§ EXTRACTED DATA

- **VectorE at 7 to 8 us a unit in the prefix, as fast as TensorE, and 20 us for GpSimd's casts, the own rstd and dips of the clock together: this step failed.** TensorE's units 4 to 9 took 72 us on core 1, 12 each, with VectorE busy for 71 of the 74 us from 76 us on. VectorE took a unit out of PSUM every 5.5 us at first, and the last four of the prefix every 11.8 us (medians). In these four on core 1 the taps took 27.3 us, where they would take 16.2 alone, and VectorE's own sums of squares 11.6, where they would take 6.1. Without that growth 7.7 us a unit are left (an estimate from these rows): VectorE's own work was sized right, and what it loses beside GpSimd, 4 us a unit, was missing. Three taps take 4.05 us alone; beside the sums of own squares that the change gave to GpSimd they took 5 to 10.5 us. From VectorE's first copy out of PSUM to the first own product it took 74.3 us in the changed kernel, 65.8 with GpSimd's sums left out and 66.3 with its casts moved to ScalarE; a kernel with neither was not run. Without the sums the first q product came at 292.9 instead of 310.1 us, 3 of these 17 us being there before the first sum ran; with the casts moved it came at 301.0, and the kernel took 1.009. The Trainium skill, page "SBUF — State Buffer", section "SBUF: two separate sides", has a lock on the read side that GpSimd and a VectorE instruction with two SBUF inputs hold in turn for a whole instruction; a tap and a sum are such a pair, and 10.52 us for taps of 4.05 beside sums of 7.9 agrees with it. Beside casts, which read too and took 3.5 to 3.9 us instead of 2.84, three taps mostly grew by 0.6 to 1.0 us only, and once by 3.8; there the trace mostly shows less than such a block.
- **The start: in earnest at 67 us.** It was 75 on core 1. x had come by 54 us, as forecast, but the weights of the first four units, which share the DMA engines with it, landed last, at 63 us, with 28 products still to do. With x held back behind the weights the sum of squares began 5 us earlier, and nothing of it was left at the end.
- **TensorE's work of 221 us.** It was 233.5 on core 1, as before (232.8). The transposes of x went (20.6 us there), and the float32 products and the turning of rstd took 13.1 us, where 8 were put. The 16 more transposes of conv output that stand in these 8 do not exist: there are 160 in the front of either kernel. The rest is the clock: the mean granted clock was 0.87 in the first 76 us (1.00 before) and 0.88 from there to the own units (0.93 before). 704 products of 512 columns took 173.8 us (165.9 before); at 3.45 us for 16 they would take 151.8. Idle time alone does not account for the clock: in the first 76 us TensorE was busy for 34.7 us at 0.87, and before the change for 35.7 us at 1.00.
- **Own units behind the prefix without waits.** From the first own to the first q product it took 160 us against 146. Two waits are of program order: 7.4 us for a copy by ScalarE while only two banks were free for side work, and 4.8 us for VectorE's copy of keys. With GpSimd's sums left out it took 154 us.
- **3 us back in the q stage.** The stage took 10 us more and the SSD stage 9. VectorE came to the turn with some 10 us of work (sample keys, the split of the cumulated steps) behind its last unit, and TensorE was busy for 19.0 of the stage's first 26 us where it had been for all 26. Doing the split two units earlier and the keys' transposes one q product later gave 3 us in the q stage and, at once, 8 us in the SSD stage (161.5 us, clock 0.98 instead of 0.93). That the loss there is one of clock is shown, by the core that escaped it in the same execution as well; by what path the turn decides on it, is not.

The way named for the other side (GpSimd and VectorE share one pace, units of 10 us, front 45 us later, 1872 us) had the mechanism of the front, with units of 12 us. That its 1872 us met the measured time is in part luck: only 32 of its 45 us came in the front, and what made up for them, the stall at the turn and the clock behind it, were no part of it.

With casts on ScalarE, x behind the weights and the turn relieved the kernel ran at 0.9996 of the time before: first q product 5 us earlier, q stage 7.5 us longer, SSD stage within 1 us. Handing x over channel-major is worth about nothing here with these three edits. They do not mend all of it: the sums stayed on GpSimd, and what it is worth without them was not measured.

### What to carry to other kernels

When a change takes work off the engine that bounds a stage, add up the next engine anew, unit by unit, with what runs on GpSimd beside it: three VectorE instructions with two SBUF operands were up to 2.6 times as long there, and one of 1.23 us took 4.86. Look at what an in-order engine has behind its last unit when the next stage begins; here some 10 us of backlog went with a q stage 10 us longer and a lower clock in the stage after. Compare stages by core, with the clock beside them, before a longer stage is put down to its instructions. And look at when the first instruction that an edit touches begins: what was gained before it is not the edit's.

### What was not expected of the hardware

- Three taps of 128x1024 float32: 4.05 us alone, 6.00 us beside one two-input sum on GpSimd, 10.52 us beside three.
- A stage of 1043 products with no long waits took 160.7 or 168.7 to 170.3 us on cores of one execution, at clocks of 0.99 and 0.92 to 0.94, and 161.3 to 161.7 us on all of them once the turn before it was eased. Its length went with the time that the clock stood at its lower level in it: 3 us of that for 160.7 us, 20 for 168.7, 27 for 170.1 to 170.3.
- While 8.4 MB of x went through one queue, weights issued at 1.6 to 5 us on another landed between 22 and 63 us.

§ WORK REQUEST
All lines from the one with "When a change" to the end of the material above should be copied exactly, both ends included, and nothing else.

§ ANSWER BOX
When a change takes work off the engine that bounds a stage, add up the next engine anew, unit by unit, with what runs on GpSimd beside it: three VectorE instructions with two SBUF operands were up to 2.6 times as long there, and one of 1.23 us took 4.86. Look at what an in-order engine has behind its last unit when the next stage begins; here some 10 us of backlog went with a q stage 10 us longer and a lower clock in the stage after. Compare stages by core, with the clock beside them, before a longer stage is put down to its instructions. And look at when the first instruction that an edit touches begins: what was gained before it is not the edit's.

### What was not expected of the hardware

- Three taps of 128x1024 float32: 4.05 us alone, 6.00 us beside one two-input sum on GpSimd, 10.52 us beside three.
- A stage of 1043 products with no long waits took 160.7 or 168.7 to 170.3 us on cores of one execution, at clocks of 0.99 and 0.92 to 0.94, and 161.3 to 161.7 us on all of them once the turn before it was eased. Its length went with the time that the clock stood at its lower level in it: 3 us of that for 160.7 us, 20 for 168.7, 27 for 170.1 to 170.3.
- While 8.4 MB of x went through one queue, weights issued at 1.6 to 5 us on another landed between 22 and 63 us.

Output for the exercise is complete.